[Collected data entries]
*** Begin section ***

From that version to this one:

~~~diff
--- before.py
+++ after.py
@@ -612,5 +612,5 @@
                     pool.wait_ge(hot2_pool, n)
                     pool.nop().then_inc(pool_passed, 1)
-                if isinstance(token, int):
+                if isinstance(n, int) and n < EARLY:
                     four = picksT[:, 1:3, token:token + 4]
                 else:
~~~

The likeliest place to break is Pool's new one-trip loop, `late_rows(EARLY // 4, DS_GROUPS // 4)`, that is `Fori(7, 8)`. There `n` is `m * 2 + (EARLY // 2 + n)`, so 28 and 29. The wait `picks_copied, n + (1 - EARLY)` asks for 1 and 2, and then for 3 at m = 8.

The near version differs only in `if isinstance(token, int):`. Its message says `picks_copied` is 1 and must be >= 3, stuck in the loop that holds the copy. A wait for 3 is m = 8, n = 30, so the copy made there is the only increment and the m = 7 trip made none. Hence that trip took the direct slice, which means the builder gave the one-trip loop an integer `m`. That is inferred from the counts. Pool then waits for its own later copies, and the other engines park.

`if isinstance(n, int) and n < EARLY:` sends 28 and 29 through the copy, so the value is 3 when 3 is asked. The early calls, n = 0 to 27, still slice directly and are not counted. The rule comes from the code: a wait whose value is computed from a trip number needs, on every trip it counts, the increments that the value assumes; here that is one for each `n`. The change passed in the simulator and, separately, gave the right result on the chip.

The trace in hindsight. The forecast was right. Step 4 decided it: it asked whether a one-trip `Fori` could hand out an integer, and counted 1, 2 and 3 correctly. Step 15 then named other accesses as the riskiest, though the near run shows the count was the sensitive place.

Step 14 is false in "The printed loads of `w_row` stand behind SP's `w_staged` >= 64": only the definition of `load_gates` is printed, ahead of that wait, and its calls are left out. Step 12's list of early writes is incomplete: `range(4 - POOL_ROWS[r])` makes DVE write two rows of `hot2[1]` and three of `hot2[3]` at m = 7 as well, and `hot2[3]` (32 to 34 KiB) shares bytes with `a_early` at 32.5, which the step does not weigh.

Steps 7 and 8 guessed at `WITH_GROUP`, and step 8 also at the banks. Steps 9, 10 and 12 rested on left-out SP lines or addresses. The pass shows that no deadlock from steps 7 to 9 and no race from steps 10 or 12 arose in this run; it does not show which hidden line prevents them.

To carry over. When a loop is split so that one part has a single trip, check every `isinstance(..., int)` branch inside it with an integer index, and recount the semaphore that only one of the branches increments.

*** End section ***

◆ The task: Respond with nothing but the number of lines in the entries that contain the string "every".

◆ Answer space: 2